(Stored data begins)
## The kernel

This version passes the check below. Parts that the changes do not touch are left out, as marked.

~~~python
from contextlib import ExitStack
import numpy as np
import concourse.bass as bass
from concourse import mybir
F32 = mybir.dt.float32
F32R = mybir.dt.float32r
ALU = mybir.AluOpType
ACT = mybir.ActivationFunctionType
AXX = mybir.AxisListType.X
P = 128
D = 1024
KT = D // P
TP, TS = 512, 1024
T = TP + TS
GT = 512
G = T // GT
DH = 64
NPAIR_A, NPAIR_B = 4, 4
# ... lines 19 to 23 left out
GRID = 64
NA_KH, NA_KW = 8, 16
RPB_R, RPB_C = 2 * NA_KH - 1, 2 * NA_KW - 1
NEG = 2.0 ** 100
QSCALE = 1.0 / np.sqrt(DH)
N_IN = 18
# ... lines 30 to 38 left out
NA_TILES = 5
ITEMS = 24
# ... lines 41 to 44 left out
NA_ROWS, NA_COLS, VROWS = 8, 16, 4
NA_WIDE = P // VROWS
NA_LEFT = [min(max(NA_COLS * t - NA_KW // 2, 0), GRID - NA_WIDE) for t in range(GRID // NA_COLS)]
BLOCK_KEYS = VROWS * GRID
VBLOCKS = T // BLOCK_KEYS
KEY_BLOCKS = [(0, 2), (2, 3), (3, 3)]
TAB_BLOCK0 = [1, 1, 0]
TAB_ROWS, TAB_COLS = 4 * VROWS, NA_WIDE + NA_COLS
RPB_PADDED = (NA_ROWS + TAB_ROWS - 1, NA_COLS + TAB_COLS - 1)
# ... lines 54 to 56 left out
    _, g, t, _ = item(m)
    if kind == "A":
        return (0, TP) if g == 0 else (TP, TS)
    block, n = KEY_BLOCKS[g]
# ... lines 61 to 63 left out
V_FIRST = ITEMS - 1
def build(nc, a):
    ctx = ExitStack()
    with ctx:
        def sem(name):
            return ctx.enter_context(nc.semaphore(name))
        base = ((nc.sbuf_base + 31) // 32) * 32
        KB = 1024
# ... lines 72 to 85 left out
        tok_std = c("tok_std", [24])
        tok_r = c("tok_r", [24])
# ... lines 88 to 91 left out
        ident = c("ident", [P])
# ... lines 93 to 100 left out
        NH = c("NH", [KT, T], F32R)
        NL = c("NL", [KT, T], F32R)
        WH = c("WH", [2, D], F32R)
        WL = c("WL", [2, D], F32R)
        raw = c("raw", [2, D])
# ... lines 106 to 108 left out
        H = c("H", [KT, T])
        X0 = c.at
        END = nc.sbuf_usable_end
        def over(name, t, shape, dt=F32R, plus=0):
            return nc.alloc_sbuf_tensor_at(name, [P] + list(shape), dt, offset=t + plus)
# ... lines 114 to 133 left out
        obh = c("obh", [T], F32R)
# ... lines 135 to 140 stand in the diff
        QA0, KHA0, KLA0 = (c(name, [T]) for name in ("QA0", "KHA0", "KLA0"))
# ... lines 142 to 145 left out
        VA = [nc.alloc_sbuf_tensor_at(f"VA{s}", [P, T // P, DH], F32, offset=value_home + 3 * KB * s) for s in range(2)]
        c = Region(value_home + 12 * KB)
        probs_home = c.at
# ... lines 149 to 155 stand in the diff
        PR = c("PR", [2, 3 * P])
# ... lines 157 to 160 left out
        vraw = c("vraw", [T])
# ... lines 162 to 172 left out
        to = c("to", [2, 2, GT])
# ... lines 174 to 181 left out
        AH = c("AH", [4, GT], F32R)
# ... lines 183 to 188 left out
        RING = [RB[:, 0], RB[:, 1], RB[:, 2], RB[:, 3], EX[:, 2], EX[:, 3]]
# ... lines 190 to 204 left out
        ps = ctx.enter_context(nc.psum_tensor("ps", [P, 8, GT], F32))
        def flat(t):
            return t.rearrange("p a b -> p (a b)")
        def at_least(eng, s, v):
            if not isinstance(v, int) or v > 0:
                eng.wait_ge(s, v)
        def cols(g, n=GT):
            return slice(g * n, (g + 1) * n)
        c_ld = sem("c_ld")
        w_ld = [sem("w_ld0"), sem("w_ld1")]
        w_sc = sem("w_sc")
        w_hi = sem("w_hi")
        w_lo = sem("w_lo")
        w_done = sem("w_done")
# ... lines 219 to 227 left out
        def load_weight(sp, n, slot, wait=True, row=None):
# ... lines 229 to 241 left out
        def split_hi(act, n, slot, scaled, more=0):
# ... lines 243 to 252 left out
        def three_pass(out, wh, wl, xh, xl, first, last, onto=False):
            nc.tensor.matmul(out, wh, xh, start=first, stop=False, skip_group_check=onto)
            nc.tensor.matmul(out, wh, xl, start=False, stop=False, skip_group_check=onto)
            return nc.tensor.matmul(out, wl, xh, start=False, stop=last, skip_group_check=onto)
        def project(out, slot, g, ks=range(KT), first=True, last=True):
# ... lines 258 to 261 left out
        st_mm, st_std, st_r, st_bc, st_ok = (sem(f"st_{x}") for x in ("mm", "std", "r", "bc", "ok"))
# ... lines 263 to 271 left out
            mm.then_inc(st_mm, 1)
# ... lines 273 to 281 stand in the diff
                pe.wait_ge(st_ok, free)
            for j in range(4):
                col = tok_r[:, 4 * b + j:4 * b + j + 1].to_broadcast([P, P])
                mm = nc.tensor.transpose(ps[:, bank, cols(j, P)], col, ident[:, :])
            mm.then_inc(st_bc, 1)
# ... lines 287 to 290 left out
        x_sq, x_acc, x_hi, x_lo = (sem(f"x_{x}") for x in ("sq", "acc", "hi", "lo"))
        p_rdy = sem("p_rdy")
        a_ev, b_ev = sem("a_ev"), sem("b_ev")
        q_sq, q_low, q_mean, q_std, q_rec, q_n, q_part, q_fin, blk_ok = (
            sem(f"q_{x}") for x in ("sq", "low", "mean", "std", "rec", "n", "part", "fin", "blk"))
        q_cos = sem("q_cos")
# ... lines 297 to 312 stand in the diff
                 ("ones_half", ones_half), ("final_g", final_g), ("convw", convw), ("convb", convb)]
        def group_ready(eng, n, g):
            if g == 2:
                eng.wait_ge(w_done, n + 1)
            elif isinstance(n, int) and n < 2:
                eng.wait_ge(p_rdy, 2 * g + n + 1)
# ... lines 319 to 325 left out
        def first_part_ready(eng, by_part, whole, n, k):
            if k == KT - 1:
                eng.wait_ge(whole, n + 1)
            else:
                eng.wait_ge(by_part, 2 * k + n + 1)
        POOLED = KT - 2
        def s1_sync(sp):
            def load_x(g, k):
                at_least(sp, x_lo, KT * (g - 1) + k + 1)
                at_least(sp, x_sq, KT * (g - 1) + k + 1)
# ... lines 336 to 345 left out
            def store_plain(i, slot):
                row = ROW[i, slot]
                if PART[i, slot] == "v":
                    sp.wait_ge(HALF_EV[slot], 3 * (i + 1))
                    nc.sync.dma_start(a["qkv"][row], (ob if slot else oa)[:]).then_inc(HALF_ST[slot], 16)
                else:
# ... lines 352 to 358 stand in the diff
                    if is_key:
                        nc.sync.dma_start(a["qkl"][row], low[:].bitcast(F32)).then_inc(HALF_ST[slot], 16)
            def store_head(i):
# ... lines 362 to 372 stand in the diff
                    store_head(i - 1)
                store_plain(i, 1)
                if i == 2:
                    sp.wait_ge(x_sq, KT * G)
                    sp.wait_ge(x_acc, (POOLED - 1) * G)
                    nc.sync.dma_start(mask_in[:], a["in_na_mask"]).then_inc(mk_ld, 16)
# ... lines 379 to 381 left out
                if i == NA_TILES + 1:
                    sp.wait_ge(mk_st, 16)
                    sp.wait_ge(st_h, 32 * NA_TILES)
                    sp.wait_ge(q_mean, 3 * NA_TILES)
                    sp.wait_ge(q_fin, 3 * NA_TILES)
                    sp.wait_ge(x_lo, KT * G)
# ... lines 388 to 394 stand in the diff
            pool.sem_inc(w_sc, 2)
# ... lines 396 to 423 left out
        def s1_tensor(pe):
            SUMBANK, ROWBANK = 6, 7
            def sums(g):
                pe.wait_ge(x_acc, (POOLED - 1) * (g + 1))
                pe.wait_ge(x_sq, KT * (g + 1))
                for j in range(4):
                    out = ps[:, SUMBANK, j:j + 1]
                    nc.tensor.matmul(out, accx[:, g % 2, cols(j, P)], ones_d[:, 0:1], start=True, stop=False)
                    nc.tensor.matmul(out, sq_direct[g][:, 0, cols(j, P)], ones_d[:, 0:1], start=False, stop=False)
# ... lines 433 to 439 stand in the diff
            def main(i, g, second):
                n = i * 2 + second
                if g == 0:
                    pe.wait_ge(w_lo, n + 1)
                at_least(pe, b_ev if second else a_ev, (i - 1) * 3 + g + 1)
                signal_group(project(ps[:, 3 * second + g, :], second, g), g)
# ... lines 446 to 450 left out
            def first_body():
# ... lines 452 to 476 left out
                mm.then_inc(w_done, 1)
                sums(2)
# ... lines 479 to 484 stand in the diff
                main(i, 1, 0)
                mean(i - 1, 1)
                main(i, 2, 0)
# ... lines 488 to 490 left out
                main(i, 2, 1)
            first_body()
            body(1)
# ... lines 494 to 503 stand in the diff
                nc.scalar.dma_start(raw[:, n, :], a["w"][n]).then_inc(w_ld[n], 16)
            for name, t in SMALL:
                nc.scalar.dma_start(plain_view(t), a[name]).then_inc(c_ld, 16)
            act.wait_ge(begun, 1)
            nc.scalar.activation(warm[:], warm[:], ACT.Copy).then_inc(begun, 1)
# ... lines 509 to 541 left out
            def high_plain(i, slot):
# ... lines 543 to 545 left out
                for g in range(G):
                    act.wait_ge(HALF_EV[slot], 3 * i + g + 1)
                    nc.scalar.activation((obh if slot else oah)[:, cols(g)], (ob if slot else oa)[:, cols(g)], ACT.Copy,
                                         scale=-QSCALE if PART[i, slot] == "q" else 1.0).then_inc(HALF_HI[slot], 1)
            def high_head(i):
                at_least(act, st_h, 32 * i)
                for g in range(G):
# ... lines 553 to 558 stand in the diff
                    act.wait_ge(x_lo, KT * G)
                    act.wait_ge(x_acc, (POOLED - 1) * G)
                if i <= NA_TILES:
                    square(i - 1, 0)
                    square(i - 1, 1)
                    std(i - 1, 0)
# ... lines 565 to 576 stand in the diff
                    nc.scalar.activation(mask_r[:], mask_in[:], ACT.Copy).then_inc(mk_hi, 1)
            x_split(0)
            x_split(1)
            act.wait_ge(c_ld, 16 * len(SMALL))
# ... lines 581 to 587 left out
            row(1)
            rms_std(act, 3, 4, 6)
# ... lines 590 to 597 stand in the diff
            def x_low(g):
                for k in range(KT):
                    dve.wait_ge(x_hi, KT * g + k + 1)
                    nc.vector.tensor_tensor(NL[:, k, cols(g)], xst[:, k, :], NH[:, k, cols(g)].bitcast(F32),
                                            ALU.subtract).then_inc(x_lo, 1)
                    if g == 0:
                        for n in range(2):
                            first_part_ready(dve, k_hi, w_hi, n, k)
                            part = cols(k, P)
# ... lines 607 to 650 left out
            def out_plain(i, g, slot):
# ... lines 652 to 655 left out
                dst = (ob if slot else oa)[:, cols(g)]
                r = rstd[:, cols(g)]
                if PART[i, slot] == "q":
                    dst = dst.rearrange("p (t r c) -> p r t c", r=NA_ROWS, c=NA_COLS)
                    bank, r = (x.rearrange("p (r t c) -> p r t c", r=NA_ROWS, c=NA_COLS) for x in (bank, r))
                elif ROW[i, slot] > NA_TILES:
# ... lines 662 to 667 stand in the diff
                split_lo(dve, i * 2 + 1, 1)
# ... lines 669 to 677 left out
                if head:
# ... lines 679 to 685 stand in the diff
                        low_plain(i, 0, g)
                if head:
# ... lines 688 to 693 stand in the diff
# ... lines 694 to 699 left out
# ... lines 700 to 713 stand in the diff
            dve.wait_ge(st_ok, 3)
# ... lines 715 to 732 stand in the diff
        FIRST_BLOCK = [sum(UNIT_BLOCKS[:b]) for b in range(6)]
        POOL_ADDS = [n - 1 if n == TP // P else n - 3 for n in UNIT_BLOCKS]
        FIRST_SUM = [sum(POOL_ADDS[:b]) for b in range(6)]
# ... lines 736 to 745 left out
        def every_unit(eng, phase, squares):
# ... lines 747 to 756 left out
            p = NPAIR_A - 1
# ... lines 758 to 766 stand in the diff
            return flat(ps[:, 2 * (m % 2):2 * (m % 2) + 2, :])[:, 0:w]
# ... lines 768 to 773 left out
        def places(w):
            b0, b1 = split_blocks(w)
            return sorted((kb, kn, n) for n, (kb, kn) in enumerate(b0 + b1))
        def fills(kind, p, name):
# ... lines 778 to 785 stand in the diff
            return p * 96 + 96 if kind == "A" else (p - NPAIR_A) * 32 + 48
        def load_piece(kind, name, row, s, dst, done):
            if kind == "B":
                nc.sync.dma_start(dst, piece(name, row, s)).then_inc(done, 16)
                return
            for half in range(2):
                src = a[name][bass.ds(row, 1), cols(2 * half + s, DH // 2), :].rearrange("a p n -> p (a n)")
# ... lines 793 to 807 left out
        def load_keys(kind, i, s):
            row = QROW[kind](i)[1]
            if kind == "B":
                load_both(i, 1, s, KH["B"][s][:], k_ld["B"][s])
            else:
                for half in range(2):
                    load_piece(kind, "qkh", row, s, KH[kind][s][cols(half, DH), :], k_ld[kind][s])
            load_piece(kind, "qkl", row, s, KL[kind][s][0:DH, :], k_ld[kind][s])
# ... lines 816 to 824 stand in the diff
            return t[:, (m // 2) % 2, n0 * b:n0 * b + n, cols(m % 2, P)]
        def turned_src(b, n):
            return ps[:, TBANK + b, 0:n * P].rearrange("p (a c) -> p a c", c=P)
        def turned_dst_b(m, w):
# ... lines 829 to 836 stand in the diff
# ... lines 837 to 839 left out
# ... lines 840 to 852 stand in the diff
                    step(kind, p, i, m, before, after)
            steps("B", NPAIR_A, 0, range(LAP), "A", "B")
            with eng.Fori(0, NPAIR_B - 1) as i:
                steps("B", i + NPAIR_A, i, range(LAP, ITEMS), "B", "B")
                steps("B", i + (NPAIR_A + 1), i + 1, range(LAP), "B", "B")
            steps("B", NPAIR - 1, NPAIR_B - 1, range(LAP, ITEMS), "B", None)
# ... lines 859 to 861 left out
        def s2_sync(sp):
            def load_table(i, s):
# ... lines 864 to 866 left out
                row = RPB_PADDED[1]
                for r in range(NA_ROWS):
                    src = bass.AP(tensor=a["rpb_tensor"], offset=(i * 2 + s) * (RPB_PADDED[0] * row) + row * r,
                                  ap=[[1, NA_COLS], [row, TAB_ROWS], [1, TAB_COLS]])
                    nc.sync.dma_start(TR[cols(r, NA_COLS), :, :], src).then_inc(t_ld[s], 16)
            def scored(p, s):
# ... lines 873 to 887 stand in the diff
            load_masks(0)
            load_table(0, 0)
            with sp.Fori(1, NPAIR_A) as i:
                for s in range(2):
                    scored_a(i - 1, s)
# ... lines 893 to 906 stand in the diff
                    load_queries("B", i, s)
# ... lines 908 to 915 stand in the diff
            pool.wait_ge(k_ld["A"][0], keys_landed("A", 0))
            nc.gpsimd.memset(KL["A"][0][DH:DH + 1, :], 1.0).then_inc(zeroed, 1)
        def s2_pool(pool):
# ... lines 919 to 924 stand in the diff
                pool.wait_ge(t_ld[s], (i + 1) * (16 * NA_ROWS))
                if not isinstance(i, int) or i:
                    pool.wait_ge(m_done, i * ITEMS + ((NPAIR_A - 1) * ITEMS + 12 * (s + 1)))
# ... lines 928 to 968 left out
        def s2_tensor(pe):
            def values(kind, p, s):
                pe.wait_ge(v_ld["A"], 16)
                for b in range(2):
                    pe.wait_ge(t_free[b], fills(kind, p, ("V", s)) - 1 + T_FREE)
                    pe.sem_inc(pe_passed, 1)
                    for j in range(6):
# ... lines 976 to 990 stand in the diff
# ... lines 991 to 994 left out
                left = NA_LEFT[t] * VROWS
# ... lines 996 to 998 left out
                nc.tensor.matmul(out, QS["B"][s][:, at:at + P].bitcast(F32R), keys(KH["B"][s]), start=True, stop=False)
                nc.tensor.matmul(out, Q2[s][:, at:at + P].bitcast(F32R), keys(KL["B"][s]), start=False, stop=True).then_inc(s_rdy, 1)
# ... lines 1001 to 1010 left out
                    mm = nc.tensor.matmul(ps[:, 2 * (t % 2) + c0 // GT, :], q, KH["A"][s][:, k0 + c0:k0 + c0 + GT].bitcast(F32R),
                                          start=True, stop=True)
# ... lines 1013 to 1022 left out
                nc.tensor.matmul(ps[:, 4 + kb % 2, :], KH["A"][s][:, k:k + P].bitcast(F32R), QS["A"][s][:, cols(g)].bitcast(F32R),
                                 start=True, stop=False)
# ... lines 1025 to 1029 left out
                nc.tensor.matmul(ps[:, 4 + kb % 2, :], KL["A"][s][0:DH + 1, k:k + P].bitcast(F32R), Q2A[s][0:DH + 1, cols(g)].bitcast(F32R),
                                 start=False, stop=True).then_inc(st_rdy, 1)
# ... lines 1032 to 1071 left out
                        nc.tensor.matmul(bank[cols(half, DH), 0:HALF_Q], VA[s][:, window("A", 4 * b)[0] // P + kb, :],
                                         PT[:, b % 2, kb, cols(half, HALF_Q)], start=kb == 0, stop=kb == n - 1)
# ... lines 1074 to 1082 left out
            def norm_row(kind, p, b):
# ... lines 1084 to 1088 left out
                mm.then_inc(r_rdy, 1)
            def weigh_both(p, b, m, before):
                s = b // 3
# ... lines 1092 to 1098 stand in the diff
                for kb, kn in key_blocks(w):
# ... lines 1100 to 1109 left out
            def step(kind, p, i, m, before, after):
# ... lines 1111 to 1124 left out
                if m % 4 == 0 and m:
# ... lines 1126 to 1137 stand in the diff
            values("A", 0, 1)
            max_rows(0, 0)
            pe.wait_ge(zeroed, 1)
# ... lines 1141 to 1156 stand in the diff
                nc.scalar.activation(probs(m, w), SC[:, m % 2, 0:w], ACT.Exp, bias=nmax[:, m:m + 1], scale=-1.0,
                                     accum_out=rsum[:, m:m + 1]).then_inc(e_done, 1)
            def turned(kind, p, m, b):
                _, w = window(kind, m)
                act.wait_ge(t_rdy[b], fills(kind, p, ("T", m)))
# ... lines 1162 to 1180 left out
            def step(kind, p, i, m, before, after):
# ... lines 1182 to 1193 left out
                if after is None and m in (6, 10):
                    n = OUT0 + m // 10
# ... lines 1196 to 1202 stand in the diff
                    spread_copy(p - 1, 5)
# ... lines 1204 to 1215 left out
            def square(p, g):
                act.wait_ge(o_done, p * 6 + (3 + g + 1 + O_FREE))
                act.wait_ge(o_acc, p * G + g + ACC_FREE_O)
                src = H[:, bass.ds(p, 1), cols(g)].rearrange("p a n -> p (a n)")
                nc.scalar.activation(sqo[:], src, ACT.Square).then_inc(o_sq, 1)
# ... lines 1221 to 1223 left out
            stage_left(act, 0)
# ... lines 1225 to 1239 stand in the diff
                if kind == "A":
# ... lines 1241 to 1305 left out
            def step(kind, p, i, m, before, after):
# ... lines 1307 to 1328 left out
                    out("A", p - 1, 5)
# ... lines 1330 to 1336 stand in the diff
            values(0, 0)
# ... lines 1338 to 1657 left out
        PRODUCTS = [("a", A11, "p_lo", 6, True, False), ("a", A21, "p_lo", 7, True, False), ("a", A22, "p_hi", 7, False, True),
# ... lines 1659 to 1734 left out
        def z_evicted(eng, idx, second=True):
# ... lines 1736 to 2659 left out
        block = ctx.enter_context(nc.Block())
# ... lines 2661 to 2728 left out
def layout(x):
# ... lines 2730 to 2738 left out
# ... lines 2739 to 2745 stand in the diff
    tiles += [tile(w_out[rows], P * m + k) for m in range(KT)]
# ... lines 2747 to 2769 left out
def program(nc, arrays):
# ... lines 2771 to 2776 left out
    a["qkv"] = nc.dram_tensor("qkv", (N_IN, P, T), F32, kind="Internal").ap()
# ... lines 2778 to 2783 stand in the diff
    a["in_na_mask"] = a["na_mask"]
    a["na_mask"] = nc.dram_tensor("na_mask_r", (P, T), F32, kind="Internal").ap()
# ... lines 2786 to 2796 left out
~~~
(Stored data ends)
(Stored data begins)
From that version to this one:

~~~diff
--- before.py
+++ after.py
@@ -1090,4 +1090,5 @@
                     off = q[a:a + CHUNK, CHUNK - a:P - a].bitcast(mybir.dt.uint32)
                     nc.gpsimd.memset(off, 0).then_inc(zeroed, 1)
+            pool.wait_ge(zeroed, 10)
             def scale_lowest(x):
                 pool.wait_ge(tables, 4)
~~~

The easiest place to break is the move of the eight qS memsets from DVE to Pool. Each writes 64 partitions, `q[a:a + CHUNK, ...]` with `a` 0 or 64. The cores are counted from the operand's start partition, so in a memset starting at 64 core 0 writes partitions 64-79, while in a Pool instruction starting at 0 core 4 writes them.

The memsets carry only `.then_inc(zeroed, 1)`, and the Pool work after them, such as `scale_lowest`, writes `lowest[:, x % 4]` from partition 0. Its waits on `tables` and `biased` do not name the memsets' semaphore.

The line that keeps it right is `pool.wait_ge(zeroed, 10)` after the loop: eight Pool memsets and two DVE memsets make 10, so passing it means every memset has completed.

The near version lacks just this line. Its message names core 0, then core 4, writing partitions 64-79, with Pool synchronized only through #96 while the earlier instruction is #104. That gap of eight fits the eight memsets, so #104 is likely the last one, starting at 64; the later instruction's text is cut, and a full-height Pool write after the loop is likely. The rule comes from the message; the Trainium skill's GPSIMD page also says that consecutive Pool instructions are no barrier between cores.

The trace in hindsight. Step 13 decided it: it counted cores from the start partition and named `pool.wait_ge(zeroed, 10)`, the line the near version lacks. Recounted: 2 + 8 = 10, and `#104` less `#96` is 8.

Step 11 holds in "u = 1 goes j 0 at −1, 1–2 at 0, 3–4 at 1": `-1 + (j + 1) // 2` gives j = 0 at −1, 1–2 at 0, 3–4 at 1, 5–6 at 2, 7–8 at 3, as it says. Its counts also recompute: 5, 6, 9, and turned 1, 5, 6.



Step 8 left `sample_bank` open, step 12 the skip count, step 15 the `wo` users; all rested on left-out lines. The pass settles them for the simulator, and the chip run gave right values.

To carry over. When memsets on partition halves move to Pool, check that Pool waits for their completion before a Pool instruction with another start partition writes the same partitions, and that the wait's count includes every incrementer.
(Stored data ends)
[To do]
Copy every line of the records above that contains "VROWS".

[Final answer]
NA_ROWS, NA_COLS, VROWS = 8, 16, 4
NA_WIDE = P // VROWS
BLOCK_KEYS = VROWS * GRID
TAB_ROWS, TAB_COLS = 4 * VROWS, NA_WIDE + NA_COLS
                left = NA_LEFT[t] * VROWS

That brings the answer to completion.